# WORK TO BE COMPLETED
Go through the records below and copy out every line holding "timed".

# GIVEN RECORDS
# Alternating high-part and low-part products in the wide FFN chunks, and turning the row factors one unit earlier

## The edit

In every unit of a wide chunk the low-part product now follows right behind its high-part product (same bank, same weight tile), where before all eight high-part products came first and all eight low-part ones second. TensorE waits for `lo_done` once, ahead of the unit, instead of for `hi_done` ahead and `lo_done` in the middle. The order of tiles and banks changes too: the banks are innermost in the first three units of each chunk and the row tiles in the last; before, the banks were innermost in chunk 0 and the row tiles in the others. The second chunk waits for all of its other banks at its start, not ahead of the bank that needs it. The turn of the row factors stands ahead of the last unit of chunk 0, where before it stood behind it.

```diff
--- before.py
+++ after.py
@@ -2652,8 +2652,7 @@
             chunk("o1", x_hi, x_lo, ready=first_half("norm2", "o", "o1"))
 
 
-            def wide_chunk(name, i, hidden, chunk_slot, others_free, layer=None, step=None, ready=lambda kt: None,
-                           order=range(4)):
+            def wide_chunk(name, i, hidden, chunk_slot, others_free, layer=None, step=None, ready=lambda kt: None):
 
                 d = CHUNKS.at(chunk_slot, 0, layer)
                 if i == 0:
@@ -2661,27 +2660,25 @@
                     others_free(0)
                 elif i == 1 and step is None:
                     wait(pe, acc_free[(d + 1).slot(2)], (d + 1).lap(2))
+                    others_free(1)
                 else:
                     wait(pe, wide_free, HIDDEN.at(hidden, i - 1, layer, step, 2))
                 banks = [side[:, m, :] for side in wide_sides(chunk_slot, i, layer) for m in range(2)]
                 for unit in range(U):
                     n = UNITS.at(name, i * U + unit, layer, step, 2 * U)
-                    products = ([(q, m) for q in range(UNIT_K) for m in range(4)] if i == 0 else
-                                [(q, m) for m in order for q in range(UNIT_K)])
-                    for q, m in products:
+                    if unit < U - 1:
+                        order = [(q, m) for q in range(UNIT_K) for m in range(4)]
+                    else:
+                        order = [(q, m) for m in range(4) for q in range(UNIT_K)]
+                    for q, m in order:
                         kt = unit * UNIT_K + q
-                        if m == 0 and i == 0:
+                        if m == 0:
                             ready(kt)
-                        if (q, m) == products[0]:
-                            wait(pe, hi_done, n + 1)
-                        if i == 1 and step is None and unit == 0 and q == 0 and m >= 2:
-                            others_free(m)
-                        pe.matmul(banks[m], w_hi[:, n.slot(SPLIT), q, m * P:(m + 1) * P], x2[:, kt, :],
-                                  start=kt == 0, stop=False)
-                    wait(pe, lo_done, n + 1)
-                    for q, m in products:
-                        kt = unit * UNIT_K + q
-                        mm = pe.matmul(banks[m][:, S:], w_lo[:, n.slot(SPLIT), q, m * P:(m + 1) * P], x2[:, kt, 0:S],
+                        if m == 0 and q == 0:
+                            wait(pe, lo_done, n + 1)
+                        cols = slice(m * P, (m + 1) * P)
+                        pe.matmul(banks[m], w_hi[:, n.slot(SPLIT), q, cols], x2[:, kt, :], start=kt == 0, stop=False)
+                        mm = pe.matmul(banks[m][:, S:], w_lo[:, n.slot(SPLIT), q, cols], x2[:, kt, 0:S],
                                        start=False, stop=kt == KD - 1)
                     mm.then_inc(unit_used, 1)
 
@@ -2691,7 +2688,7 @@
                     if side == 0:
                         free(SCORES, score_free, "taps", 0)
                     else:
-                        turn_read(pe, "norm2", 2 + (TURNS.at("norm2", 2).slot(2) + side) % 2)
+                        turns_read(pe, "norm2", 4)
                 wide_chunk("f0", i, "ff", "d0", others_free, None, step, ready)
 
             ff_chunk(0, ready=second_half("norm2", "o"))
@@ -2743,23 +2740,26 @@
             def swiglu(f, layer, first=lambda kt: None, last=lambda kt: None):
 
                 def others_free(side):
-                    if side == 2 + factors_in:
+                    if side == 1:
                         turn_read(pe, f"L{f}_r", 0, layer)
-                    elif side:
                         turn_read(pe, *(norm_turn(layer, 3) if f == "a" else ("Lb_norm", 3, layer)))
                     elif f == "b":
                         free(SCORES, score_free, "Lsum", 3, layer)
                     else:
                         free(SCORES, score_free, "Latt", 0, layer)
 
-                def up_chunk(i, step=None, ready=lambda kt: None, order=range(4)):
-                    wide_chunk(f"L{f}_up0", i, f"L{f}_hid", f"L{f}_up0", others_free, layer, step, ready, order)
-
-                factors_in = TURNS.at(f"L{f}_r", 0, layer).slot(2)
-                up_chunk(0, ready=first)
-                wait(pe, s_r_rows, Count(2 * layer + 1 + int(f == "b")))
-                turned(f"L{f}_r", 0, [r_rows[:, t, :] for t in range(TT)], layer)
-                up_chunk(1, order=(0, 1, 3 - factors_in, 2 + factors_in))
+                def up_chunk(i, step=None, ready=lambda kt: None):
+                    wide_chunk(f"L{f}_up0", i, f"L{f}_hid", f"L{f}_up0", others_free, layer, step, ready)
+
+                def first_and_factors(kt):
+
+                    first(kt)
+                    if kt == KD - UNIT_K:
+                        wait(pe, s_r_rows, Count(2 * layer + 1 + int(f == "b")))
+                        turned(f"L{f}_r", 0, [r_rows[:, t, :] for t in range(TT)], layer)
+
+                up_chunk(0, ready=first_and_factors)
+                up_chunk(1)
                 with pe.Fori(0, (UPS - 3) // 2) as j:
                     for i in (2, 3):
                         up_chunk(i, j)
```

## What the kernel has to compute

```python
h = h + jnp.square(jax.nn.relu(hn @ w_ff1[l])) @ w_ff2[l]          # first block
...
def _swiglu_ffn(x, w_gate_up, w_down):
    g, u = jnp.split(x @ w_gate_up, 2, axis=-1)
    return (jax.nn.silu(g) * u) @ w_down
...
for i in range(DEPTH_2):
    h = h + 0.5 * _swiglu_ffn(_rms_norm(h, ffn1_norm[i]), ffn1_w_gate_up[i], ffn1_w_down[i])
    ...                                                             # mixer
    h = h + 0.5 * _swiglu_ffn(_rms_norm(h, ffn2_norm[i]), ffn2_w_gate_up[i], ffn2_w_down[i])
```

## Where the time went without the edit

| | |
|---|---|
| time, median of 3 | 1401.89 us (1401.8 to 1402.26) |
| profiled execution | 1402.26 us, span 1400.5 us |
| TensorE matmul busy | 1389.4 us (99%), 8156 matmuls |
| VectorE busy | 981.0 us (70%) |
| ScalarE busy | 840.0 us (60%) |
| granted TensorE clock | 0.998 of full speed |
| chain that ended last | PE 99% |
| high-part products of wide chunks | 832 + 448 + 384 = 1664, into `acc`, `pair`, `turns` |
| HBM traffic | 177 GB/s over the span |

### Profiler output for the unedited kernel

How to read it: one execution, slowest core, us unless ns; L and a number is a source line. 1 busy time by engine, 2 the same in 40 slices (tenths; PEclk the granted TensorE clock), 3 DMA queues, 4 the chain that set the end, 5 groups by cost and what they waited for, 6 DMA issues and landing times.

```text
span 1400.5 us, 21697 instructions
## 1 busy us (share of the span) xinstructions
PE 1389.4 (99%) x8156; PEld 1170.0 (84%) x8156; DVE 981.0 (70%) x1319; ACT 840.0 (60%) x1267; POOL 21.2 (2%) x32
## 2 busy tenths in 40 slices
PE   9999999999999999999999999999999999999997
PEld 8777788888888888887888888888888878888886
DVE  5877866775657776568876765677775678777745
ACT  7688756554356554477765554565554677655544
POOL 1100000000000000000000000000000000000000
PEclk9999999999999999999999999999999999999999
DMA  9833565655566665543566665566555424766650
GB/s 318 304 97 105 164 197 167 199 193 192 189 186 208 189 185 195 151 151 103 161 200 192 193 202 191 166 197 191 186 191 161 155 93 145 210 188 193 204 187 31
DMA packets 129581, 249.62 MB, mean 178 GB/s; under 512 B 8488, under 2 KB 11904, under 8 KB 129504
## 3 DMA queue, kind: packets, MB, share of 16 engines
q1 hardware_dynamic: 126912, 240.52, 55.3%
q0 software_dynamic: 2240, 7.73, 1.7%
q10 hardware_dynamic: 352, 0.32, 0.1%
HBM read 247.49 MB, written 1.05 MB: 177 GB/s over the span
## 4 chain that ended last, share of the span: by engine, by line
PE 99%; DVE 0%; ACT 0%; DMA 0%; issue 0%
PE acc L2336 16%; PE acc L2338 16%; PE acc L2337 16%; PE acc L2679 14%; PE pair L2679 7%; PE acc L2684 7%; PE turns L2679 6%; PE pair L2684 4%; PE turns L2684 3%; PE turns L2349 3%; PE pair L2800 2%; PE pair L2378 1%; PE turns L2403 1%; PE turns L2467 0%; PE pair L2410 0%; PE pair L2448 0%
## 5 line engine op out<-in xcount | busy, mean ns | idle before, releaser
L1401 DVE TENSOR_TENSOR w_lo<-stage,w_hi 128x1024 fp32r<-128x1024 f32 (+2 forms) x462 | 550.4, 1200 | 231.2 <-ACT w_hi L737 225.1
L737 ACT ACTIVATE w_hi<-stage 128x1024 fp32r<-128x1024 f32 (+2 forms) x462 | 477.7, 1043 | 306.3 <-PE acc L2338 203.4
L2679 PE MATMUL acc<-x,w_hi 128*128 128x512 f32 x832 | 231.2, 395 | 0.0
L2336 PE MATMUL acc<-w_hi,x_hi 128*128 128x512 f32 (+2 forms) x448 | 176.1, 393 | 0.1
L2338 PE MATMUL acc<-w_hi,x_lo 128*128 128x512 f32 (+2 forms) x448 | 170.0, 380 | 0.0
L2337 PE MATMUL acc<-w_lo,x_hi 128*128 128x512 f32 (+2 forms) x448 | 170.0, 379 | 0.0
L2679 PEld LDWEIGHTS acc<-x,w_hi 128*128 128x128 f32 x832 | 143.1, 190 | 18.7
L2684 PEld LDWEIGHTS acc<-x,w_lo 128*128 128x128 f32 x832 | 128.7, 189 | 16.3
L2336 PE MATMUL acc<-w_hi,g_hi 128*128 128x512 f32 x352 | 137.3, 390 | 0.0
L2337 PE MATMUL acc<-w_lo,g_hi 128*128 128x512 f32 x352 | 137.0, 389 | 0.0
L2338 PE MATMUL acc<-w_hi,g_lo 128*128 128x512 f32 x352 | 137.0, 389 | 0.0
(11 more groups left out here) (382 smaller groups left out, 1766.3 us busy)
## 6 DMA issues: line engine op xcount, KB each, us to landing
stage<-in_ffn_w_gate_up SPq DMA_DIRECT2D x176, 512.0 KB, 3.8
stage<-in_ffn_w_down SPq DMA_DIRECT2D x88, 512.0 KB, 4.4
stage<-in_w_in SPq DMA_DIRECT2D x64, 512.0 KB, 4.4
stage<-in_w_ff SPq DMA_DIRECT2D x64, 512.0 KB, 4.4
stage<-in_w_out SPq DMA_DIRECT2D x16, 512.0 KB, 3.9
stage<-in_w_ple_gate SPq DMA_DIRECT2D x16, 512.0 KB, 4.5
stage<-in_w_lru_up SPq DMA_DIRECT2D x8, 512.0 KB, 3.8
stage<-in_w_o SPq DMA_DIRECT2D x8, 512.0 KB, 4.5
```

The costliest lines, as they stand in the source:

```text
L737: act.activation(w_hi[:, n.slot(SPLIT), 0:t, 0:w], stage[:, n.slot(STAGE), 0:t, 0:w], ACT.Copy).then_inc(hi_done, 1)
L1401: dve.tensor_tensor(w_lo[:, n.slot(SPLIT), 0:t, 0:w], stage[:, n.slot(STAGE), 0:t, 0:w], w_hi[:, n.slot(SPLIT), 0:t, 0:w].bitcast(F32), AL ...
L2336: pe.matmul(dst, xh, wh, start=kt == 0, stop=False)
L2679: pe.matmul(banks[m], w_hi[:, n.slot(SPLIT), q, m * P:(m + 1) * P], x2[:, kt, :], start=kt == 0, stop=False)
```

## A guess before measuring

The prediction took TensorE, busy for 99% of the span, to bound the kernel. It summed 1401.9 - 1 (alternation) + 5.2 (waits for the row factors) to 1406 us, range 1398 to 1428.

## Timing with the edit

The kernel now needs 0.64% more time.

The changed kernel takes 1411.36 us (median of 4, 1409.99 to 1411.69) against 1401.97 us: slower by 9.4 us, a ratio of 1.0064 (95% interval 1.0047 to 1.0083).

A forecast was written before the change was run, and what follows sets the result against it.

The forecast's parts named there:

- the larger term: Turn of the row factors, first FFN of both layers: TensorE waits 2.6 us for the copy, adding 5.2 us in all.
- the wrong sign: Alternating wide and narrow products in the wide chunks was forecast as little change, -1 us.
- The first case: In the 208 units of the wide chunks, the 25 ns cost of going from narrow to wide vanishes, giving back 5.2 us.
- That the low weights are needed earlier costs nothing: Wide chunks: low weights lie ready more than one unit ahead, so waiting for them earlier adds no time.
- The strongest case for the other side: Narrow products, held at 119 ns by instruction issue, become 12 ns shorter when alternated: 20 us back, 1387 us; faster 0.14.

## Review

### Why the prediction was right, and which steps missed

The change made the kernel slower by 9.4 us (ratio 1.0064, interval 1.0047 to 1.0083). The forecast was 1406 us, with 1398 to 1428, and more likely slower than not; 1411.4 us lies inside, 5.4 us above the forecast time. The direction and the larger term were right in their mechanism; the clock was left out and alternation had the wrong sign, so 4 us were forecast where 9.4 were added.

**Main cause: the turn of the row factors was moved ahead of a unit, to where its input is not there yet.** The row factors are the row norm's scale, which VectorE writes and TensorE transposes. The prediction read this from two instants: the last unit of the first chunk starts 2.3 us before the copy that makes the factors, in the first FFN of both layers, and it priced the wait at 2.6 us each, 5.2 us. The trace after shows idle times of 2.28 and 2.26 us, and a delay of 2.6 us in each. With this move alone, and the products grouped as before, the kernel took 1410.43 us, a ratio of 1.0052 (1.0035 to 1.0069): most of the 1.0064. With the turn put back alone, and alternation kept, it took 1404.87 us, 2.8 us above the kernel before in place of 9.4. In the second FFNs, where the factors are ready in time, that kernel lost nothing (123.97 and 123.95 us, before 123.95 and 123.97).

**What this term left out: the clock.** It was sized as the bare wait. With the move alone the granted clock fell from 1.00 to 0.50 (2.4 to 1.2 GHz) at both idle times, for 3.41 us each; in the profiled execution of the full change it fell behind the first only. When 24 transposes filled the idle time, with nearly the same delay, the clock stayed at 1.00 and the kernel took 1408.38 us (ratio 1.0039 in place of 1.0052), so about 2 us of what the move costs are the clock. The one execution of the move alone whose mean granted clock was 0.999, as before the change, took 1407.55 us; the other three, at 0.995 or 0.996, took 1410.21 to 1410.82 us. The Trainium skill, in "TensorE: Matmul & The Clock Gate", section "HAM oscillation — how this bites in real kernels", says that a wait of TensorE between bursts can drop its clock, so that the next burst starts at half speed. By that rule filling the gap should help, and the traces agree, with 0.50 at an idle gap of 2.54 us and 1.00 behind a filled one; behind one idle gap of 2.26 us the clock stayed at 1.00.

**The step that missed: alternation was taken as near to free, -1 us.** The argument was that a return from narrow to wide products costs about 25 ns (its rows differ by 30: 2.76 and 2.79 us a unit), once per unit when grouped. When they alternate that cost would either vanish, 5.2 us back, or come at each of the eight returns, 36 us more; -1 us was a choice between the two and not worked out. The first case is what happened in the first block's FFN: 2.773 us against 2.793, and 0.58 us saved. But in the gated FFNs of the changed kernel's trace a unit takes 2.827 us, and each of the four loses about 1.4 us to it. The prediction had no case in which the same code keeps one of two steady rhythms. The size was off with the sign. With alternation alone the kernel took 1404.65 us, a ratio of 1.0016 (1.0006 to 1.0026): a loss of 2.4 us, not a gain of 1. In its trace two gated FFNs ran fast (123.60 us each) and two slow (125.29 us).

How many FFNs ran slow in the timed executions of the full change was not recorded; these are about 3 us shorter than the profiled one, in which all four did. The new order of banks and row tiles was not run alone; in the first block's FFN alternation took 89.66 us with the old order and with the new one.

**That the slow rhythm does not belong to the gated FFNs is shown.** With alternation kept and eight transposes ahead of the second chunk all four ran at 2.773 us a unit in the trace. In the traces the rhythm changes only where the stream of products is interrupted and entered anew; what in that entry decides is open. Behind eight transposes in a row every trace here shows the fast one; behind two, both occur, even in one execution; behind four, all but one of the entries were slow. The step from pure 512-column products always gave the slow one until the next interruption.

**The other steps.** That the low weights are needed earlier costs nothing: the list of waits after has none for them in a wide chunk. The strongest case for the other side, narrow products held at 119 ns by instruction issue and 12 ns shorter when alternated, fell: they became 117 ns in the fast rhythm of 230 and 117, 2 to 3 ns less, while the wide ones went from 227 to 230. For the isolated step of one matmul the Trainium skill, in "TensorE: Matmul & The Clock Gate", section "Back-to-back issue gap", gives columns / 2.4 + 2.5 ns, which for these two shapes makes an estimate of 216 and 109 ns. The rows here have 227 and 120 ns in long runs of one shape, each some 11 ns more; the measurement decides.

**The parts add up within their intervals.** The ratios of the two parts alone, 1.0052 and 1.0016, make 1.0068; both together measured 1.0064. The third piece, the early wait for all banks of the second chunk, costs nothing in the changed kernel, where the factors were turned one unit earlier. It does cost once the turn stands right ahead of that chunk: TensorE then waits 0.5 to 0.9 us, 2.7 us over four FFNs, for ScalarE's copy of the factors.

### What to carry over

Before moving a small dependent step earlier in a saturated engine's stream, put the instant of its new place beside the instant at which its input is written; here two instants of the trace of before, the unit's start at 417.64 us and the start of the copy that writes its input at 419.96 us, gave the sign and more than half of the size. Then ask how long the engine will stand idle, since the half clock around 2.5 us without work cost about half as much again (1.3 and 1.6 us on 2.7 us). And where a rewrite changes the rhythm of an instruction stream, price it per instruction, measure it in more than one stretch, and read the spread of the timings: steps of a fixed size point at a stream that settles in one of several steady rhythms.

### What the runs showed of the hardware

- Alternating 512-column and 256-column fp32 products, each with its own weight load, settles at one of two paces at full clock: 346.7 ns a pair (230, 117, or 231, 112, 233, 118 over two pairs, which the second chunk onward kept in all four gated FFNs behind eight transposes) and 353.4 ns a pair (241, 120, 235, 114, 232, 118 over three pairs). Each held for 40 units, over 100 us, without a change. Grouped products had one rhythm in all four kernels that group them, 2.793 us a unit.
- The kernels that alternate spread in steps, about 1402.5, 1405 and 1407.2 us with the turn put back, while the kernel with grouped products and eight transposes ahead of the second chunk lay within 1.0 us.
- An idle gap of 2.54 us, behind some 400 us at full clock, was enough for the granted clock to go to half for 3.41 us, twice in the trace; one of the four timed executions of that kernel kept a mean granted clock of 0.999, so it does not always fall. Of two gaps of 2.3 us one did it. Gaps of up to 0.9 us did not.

# SOLUTION BELOW
How many FFNs ran slow in the timed executions of the full change was not recorded; these are about 3 us shorter than the profiled one, in which all four did. The new order of banks and row tiles was not run alone; in the first block's FFN alternation took 89.66 us with the old order and with the new one.
- An idle gap of 2.54 us, behind some 400 us at full clock, was enough for the granted clock to go to half for 3.41 us, twice in the trace; one of the four timed executions of that kernel kept a mean granted clock of 0.999, so it does not always fall. Of two gaps of 2.3 us one did it. Gaps of up to 0.9 us did not.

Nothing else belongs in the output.